• Data items:

——

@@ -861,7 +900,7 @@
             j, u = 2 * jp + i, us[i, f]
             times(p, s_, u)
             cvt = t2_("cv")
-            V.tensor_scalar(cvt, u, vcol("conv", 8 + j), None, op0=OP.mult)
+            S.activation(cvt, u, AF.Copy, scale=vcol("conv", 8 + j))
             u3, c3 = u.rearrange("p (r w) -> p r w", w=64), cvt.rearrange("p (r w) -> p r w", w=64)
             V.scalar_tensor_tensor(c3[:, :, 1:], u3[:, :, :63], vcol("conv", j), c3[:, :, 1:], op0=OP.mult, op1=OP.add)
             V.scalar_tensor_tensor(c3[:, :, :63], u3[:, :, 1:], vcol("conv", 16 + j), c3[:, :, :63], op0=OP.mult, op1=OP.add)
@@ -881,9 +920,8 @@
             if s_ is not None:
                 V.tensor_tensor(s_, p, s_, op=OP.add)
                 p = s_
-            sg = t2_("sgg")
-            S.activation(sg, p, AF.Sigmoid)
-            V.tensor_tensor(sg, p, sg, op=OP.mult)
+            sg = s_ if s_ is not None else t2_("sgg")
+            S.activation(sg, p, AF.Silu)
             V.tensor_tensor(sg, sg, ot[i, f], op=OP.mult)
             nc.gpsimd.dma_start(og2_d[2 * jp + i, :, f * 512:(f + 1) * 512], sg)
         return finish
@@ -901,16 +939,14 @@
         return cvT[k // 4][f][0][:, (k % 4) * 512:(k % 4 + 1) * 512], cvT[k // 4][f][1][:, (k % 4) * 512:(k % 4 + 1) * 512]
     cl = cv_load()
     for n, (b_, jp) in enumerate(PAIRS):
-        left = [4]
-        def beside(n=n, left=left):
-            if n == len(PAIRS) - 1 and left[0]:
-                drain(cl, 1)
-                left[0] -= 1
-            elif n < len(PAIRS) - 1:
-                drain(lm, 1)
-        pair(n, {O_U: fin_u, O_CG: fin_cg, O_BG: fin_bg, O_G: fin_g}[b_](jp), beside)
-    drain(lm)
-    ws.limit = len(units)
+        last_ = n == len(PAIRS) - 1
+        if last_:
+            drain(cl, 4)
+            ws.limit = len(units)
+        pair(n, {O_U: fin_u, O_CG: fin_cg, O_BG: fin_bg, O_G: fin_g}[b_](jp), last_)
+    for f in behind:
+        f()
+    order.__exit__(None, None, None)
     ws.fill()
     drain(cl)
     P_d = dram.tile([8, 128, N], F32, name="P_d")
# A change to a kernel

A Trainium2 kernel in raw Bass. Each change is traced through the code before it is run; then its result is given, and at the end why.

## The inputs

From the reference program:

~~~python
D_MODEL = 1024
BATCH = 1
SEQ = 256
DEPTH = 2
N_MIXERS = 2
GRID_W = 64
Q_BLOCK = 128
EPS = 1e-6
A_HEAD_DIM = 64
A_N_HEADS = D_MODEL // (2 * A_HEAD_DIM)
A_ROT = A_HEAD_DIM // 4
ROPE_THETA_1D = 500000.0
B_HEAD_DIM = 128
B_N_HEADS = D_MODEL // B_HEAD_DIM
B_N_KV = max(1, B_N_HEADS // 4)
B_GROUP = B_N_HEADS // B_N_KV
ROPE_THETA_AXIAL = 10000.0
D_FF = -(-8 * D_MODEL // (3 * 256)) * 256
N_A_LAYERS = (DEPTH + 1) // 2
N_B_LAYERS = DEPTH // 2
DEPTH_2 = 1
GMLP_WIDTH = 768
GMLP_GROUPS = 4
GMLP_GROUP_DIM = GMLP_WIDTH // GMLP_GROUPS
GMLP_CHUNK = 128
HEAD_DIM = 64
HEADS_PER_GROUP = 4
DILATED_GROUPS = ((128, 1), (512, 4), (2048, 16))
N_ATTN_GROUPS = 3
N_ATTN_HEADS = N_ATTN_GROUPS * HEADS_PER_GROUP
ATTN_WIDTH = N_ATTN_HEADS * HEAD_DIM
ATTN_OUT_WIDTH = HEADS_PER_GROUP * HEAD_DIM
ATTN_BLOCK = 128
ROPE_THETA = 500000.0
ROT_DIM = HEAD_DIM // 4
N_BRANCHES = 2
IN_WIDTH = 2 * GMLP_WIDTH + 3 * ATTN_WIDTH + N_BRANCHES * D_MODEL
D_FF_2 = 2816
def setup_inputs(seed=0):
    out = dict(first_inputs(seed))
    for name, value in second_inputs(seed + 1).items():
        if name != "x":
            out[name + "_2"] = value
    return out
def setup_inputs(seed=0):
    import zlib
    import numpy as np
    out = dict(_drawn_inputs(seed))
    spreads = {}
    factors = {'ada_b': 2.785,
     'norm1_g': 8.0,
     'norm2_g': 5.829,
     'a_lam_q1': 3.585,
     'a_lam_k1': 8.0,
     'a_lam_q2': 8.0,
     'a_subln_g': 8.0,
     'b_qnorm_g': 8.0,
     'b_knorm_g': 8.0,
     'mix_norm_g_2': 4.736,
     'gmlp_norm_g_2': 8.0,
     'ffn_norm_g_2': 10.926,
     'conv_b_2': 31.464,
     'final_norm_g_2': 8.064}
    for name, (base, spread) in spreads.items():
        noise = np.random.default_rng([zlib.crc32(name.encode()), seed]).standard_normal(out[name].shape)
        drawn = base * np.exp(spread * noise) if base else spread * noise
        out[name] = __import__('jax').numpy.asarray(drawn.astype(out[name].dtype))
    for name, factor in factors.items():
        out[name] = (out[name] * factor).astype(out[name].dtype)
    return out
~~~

——

• What is required: An exact copy of the lines from the one with "IN_WIDTH = 2" to the final line of the entries is all that the answer should hold.

• Your response:
IN_WIDTH = 2 * GMLP_WIDTH + 3 * ATTN_WIDTH + N_BRANCHES * D_MODEL
D_FF_2 = 2816
def setup_inputs(seed=0):
    out = dict(first_inputs(seed))
    for name, value in second_inputs(seed + 1).items():
        if name != "x":
            out[name + "_2"] = value
    return out
def setup_inputs(seed=0):
    import zlib
    import numpy as np
    out = dict(_drawn_inputs(seed))
    spreads = {}
    factors = {'ada_b': 2.785,
     'norm1_g': 8.0,
     'norm2_g': 5.829,
     'a_lam_q1': 3.585,
     'a_lam_k1': 8.0,
     'a_lam_q2': 8.0,
     'a_subln_g': 8.0,
     'b_qnorm_g': 8.0,
     'b_knorm_g': 8.0,
     'mix_norm_g_2': 4.736,
     'gmlp_norm_g_2': 8.0,
     'ffn_norm_g_2': 10.926,
     'conv_b_2': 31.464,
     'final_norm_g_2': 8.064}
    for name, (base, spread) in spreads.items():
        noise = np.random.default_rng([zlib.crc32(name.encode()), seed]).standard_normal(out[name].shape)
        drawn = base * np.exp(spread * noise) if base else spread * noise
        out[name] = __import__('jax').numpy.asarray(drawn.astype(out[name].dtype))
    for name, factor in factors.items():
        out[name] = (out[name] * factor).astype(out[name].dtype)
    return out
~~~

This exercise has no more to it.